Activity: Pick every line with "rival" from the material below.

Input records:

---------------

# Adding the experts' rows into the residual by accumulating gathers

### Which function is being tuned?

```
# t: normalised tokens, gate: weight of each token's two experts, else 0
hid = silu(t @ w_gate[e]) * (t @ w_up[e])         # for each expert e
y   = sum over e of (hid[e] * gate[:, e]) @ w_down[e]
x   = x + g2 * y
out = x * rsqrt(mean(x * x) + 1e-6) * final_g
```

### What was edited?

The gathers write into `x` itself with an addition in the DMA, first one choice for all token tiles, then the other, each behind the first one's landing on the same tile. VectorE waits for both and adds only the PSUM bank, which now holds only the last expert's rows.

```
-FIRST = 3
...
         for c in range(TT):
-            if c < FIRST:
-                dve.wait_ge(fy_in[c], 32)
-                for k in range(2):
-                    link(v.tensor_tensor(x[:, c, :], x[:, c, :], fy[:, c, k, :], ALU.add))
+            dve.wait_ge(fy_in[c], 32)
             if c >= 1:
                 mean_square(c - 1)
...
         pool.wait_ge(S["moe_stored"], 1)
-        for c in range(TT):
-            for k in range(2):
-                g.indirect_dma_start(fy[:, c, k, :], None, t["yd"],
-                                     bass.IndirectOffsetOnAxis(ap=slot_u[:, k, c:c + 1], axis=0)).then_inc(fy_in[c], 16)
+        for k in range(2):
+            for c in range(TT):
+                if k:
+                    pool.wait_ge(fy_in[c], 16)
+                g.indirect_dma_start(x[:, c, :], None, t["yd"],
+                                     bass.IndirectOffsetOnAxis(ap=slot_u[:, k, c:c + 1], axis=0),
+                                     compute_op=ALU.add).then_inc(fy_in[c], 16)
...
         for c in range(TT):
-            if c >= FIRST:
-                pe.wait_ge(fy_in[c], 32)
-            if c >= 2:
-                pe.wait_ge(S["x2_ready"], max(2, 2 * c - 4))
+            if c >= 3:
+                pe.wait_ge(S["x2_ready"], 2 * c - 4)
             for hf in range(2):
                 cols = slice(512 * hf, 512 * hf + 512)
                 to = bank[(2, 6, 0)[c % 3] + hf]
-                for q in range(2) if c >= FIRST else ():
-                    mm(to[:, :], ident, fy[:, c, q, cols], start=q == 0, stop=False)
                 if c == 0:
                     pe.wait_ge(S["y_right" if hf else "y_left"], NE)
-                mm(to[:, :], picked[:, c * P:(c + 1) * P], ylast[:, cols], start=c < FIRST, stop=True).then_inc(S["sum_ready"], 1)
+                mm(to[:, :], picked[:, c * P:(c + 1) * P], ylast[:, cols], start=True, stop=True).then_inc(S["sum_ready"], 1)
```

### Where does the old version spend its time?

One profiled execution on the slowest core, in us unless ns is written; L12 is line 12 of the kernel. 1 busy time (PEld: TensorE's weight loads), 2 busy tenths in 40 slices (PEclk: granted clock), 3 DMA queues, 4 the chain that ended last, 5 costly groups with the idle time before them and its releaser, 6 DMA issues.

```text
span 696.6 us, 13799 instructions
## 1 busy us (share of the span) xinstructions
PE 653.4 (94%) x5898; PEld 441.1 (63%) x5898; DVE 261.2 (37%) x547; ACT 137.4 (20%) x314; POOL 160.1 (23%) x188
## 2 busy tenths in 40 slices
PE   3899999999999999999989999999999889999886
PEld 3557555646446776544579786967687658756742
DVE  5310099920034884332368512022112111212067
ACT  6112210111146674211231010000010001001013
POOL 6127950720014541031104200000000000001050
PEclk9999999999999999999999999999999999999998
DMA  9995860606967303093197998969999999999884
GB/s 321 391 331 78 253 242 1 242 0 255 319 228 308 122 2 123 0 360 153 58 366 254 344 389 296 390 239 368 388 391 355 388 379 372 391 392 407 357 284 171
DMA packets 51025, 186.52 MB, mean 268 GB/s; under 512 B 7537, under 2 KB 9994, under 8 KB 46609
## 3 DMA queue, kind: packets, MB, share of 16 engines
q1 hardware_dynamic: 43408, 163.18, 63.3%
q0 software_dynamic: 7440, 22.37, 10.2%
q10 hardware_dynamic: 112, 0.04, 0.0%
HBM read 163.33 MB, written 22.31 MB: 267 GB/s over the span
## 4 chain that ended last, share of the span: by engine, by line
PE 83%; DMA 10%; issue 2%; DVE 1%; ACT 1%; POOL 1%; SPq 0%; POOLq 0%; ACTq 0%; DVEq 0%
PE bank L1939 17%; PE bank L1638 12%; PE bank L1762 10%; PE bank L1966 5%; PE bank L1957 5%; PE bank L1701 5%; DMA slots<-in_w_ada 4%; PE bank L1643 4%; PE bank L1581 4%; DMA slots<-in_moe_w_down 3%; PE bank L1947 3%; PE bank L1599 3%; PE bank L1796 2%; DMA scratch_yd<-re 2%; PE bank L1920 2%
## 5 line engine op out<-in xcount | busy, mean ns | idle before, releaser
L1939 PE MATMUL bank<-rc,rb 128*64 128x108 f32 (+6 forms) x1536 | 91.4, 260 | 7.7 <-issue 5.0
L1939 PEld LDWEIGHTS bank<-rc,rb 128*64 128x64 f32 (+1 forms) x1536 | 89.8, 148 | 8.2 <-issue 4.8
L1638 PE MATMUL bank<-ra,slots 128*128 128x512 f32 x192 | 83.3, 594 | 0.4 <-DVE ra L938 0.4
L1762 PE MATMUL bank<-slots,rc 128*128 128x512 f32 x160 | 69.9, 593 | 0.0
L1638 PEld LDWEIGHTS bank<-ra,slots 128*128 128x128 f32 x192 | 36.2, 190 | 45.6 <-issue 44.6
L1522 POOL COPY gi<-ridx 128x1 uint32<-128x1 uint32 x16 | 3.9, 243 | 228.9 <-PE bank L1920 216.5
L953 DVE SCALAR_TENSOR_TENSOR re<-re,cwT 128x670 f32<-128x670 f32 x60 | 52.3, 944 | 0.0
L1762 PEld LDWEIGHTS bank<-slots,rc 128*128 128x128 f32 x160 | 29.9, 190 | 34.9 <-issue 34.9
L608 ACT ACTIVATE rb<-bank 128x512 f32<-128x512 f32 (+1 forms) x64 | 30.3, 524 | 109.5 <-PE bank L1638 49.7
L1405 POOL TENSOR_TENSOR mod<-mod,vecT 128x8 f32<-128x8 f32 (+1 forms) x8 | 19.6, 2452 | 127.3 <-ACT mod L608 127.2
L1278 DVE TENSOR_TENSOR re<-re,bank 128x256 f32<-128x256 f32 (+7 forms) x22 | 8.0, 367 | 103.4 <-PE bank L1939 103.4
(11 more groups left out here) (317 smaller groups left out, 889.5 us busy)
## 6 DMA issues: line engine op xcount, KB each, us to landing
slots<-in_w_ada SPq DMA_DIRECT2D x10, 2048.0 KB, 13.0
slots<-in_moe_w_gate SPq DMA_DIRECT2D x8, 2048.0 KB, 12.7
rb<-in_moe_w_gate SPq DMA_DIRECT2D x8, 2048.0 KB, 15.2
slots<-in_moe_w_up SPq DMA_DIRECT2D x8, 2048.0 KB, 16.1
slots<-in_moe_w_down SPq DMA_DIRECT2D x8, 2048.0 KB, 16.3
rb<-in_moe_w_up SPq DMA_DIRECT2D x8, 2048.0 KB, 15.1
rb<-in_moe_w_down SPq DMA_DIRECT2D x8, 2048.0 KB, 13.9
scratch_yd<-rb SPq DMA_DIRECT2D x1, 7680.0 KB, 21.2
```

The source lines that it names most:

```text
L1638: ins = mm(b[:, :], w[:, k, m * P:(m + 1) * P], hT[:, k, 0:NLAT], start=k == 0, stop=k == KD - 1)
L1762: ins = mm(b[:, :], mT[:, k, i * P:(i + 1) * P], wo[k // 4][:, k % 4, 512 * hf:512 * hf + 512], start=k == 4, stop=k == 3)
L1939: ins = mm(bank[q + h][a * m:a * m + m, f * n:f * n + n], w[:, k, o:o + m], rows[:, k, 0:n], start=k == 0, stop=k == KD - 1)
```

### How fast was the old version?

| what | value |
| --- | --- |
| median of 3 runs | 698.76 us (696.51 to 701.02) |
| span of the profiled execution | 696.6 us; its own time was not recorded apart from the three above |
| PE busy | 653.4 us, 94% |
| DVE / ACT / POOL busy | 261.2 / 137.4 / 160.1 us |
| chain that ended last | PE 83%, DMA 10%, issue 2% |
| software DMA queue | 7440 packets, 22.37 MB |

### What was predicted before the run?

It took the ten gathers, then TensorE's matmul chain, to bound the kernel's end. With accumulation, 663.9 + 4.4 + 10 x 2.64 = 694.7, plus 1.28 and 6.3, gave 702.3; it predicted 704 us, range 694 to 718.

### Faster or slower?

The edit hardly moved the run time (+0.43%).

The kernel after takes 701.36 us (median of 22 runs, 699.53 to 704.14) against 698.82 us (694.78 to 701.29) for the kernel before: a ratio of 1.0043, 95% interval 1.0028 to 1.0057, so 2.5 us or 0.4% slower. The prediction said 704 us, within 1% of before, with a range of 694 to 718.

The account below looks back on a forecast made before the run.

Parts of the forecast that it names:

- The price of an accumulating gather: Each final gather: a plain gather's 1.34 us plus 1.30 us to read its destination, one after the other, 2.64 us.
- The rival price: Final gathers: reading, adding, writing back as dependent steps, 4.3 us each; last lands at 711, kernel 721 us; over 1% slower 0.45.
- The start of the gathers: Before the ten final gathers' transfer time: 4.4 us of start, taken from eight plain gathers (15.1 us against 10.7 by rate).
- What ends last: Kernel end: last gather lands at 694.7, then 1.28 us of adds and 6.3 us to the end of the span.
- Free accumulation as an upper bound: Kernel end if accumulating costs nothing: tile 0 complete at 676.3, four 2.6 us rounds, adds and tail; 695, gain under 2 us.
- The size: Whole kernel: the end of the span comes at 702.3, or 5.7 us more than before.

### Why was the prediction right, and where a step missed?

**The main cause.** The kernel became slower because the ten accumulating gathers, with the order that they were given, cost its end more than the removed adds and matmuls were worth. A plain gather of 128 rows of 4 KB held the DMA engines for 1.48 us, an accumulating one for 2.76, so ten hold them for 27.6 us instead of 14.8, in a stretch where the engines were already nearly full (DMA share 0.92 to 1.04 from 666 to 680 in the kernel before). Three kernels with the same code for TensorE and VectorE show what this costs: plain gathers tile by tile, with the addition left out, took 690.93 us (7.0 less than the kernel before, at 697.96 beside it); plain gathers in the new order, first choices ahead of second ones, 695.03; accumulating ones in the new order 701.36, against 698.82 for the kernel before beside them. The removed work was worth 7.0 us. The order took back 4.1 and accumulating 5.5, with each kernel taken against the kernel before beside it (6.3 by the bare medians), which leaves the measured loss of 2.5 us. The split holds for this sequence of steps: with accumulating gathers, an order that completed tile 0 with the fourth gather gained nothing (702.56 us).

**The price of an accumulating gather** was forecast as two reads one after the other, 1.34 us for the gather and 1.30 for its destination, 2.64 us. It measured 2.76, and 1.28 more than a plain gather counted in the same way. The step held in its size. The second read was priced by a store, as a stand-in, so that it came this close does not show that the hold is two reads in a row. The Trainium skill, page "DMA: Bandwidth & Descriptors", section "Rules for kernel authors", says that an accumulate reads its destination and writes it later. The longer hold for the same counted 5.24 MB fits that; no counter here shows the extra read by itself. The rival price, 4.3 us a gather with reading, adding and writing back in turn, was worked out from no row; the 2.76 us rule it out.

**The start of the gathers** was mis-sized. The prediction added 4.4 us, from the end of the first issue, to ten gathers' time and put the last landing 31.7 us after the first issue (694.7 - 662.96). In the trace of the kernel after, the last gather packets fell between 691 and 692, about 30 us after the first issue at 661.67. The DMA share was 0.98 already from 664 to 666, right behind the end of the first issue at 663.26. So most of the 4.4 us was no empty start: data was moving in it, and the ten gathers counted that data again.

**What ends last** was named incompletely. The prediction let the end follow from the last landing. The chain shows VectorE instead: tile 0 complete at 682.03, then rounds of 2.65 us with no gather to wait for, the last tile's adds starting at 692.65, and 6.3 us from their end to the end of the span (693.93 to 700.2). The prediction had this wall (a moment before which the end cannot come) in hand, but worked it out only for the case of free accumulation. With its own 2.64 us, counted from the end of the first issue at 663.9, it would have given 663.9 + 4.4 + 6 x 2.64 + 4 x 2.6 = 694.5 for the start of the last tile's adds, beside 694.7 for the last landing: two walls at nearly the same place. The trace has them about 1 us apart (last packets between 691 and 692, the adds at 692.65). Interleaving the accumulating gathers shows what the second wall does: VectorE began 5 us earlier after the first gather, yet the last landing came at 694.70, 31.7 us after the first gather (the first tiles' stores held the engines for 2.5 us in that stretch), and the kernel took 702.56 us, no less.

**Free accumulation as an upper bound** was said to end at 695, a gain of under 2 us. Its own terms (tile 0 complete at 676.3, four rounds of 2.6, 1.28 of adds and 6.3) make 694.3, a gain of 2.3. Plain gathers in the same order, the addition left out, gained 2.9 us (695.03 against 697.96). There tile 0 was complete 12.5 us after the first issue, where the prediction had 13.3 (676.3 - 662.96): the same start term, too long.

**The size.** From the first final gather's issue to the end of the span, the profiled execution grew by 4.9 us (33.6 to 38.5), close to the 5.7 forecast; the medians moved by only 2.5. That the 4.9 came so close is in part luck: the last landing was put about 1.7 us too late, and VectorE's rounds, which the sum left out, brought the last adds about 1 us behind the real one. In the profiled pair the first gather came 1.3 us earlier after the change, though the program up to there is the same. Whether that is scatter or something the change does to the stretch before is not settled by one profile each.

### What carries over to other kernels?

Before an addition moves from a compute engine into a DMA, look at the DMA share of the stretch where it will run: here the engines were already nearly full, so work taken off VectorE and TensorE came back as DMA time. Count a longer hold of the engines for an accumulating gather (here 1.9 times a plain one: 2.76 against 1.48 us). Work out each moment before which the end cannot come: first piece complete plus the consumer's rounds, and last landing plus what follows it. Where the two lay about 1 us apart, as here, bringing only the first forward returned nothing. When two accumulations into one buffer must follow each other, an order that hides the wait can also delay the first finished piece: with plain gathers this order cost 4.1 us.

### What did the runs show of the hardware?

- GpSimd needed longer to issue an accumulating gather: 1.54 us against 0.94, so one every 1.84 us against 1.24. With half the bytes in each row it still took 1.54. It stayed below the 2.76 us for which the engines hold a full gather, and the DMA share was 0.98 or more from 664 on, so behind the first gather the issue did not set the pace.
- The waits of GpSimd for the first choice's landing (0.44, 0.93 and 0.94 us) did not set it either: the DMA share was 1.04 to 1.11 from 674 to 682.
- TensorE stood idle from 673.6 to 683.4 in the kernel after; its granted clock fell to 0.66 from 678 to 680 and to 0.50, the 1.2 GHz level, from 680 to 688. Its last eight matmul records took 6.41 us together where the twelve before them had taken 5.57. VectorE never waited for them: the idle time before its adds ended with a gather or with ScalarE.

---------------

Solution to the exercise:
- The rival price: Final gathers: reading, adding, writing back as dependent steps, 4.3 us each; last lands at 711, kernel 721 us; over 1% slower 0.45.
**The price of an accumulating gather** was forecast as two reads one after the other, 1.34 us for the gather and 1.30 for its destination, 2.64 us. It measured 2.76, and 1.28 more than a plain gather counted in the same way. The step held in its size. The second read was priced by a store, as a stand-in, so that it came this close does not show that the hold is two reads in a row. The Trainium skill, page "DMA: Bandwidth & Descriptors", section "Rules for kernel authors", says that an accumulate reads its destination and writes it later. The longer hold for the same counted 5.24 MB fits that; no counter here shows the extra read by itself. The rival price, 4.3 us a gather with reading, adding and writing back in turn, was worked out from no row; the 2.76 us rule it out.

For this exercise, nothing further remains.